Required work:
Where the string "profiled" occurs in a line of the entries below, copy that line.

Data listing:
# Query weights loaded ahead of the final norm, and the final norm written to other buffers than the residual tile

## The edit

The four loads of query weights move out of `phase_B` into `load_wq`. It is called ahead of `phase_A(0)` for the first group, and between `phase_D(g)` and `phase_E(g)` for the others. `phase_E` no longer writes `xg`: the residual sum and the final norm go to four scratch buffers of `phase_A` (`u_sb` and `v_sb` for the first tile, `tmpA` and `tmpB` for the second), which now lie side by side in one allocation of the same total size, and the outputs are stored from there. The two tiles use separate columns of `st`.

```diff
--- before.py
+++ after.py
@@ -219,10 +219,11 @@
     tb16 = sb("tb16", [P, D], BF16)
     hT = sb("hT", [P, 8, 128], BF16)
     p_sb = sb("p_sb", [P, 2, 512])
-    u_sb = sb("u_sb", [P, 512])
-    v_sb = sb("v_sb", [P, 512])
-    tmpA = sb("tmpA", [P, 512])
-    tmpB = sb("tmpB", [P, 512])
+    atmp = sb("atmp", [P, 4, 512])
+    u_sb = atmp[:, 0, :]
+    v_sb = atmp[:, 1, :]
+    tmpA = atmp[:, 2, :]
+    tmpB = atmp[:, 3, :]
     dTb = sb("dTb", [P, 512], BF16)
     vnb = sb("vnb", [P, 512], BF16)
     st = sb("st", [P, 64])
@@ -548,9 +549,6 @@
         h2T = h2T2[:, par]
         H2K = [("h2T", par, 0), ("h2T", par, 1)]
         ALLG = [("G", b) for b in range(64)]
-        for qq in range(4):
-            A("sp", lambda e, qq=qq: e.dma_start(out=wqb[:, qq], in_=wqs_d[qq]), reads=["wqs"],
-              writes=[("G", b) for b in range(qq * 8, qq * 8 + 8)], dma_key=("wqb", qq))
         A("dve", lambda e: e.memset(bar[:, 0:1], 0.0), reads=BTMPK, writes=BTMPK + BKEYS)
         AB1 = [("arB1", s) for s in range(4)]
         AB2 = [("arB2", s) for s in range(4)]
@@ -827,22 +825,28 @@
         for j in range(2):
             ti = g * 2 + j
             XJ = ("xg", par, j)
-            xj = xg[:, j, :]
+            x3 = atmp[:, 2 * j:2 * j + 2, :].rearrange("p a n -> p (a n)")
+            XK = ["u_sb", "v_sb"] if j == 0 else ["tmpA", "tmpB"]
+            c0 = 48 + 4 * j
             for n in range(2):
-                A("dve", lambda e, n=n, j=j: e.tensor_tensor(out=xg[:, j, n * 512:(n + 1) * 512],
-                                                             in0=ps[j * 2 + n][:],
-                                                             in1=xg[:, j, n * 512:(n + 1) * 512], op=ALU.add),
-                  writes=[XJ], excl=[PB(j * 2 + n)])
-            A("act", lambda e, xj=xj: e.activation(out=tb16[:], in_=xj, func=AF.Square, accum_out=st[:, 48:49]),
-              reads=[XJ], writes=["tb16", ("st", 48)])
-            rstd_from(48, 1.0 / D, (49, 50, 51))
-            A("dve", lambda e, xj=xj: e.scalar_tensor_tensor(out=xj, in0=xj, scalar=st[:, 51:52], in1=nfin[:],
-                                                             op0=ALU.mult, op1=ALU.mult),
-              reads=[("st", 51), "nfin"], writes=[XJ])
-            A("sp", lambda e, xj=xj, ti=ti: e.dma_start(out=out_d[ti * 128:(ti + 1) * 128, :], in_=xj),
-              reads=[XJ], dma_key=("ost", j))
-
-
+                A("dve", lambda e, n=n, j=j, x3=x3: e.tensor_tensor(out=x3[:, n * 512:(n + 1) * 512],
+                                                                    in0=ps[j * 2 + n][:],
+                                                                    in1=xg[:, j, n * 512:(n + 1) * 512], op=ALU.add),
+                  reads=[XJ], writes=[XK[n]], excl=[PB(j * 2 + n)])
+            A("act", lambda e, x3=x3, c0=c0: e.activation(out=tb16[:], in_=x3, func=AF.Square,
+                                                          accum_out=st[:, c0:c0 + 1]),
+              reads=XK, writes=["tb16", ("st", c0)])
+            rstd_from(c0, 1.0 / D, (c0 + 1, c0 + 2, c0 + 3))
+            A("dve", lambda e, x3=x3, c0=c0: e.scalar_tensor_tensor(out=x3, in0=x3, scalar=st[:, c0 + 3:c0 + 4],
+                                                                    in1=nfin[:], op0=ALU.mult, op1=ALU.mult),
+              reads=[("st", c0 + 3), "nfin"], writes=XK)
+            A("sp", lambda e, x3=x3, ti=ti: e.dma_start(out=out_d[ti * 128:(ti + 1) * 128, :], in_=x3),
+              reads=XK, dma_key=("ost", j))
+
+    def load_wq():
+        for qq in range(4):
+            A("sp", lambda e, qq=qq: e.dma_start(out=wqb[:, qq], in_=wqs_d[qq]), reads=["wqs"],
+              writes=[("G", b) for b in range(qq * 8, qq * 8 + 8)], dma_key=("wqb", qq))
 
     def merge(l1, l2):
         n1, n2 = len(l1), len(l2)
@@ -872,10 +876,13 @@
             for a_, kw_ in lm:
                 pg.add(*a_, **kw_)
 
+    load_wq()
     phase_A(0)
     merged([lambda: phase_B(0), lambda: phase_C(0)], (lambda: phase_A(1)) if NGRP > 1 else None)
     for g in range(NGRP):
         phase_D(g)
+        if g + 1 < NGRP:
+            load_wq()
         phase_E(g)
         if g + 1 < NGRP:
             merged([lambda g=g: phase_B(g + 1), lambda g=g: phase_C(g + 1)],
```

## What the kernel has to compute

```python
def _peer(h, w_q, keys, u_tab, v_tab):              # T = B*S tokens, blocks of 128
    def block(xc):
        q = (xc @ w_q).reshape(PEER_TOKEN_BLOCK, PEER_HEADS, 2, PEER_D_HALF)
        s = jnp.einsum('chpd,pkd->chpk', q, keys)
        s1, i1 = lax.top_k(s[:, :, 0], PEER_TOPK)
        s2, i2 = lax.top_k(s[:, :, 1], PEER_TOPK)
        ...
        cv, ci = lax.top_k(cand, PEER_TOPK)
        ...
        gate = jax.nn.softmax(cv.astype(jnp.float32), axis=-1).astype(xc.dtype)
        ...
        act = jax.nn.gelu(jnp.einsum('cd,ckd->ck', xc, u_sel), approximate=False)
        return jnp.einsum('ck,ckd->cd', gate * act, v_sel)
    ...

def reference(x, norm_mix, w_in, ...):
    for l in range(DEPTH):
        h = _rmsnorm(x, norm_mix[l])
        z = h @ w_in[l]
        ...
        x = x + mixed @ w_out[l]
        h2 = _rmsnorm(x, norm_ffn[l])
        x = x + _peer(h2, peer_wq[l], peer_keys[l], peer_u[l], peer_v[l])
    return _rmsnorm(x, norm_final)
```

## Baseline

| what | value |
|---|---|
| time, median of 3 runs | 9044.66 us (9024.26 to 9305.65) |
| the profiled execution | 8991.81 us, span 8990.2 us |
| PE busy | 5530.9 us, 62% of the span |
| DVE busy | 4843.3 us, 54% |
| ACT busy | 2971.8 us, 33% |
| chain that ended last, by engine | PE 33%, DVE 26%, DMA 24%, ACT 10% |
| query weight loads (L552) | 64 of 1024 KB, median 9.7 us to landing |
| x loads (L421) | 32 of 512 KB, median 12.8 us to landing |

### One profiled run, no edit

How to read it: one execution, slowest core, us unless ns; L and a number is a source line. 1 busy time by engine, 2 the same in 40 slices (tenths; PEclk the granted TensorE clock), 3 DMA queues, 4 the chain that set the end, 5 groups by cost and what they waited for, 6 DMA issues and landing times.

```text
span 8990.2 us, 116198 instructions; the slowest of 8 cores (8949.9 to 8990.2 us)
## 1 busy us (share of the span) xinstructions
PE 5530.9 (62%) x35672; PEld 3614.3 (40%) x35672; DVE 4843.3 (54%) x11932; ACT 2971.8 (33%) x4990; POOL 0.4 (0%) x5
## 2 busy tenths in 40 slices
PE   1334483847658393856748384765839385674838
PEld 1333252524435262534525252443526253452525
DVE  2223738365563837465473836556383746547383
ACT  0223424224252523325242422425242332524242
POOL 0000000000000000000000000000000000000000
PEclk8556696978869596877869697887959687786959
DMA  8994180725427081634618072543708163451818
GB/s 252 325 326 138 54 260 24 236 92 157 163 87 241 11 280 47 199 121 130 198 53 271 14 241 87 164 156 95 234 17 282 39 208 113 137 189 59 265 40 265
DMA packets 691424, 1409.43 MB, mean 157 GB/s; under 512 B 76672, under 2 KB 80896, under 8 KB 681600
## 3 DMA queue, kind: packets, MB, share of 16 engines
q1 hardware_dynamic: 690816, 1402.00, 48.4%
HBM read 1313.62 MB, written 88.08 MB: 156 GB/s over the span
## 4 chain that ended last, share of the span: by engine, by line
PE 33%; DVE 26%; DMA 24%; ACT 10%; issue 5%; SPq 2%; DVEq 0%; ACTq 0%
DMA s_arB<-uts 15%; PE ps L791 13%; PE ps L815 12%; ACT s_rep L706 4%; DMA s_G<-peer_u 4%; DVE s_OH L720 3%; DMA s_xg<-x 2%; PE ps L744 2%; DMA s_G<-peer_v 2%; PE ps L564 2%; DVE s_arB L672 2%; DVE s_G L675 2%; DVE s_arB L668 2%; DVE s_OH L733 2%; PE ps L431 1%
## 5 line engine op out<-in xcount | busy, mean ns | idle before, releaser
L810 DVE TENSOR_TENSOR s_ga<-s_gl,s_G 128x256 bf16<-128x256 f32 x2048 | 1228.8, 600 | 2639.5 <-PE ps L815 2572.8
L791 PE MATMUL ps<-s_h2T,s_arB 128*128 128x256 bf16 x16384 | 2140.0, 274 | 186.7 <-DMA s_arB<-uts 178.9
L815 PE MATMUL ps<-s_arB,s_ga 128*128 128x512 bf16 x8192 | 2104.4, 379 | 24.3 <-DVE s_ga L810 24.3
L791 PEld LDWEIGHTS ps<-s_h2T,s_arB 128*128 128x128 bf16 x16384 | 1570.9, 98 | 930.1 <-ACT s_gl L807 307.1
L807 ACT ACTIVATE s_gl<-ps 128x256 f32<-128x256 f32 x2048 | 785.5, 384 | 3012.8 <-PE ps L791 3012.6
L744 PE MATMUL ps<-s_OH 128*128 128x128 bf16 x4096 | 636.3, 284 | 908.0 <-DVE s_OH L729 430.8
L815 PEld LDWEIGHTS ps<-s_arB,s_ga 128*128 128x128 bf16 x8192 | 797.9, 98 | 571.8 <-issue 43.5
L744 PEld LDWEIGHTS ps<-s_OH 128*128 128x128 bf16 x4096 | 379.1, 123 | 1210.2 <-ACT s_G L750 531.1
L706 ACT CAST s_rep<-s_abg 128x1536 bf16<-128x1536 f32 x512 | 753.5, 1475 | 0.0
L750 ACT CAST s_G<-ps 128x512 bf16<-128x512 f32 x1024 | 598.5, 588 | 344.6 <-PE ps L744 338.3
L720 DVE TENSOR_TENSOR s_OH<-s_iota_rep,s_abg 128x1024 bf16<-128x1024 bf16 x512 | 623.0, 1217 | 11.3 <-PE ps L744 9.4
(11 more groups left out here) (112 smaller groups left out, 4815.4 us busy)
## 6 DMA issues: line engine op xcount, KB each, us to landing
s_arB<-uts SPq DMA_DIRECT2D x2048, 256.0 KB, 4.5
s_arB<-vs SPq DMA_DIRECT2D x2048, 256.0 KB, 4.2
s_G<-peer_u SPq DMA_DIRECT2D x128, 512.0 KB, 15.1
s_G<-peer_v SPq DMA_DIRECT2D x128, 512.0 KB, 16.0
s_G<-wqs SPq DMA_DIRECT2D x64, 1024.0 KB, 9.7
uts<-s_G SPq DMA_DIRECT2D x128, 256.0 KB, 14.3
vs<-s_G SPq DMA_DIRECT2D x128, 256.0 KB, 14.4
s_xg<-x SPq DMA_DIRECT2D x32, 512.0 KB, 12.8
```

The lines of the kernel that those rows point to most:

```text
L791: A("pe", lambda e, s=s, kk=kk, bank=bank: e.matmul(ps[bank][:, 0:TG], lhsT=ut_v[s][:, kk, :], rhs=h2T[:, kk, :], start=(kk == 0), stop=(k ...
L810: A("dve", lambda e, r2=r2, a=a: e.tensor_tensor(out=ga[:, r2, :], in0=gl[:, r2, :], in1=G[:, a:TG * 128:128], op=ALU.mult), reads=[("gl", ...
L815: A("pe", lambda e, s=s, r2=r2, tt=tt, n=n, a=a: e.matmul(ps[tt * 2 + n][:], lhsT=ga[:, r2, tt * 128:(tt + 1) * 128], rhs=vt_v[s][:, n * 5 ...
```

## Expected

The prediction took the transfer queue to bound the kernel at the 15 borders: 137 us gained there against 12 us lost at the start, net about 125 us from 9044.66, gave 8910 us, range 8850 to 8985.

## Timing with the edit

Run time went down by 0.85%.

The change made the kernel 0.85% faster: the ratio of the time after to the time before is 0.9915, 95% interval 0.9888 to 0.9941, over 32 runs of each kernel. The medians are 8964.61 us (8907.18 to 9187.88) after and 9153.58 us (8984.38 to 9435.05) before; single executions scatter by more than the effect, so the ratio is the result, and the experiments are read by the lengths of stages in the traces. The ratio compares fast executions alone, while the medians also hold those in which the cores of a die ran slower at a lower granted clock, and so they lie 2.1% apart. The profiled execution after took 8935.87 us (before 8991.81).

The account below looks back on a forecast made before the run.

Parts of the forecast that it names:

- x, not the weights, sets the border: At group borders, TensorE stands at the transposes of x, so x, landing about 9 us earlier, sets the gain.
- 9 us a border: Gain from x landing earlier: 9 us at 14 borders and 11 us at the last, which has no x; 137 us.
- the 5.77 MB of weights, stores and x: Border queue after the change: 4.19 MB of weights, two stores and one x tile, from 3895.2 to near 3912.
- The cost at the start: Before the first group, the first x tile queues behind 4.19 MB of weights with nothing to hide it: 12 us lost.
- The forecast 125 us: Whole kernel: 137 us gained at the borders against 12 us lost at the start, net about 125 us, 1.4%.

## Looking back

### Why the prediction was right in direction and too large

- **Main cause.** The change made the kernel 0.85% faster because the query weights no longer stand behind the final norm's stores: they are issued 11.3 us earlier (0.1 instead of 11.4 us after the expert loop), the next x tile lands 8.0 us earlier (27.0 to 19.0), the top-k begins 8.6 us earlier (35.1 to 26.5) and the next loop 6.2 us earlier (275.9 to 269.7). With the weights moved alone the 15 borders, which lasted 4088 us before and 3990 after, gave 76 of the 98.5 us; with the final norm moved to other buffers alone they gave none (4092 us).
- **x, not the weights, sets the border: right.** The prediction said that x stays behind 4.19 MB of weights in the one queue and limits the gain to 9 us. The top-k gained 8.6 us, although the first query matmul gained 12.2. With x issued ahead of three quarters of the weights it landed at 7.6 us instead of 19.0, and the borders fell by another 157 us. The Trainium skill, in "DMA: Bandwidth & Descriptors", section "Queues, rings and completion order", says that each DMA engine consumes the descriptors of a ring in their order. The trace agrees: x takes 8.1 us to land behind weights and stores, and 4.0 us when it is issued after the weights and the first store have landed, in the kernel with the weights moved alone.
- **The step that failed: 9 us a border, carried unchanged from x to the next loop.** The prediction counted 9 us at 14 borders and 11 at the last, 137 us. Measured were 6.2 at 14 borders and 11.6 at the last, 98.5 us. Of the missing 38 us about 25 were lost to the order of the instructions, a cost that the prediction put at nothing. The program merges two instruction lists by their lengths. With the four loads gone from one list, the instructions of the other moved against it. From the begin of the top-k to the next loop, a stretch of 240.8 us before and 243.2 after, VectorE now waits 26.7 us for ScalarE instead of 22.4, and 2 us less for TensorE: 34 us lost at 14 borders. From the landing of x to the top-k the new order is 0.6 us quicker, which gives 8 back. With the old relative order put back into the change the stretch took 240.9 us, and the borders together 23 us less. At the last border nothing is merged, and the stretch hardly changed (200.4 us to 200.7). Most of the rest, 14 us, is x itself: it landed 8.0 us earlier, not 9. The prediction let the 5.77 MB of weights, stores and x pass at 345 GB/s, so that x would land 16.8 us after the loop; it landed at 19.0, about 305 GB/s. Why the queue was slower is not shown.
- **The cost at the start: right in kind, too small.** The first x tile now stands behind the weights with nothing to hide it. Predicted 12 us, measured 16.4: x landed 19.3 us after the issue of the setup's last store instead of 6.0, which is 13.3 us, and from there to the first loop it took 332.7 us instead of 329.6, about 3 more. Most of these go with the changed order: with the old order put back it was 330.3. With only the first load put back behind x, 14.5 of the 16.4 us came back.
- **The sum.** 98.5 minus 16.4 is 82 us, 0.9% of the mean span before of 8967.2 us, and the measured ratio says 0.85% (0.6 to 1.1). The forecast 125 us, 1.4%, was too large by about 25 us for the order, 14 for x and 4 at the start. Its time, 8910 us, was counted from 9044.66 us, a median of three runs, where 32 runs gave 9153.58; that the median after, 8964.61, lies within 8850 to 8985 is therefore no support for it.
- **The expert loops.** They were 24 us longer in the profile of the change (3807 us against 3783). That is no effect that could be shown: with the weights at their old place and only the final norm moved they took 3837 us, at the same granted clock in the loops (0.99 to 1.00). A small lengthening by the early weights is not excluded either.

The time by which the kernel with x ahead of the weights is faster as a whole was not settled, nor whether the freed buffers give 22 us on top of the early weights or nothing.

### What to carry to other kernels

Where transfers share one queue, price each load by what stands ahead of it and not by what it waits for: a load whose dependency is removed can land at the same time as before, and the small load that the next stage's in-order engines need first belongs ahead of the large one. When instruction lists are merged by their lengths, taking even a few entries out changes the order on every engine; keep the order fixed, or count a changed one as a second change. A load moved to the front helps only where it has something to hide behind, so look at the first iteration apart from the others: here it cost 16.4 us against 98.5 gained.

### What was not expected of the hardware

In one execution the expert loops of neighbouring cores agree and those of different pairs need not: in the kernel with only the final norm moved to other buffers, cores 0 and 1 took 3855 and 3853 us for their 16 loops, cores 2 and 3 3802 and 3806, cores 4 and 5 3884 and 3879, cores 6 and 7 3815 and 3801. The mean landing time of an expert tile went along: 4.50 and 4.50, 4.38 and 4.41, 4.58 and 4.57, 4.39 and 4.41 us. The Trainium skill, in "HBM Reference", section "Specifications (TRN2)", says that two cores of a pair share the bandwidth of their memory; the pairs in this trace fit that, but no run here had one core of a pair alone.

Exercise answer:
| the profiled execution | 8991.81 us, span 8990.2 us |
### One profiled run, no edit
The change made the kernel 0.85% faster: the ratio of the time after to the time before is 0.9915, 95% interval 0.9888 to 0.9941, over 32 runs of each kernel. The medians are 8964.61 us (8907.18 to 9187.88) after and 9153.58 us (8984.38 to 9435.05) before; single executions scatter by more than the effect, so the ratio is the result, and the experiments are read by the lengths of stages in the traces. The ratio compares fast executions alone, while the medians also hold those in which the cores of a die ran slower at a lower granted clock, and so they lie 2.1% apart. The profiled execution after took 8935.87 us (before 8991.81).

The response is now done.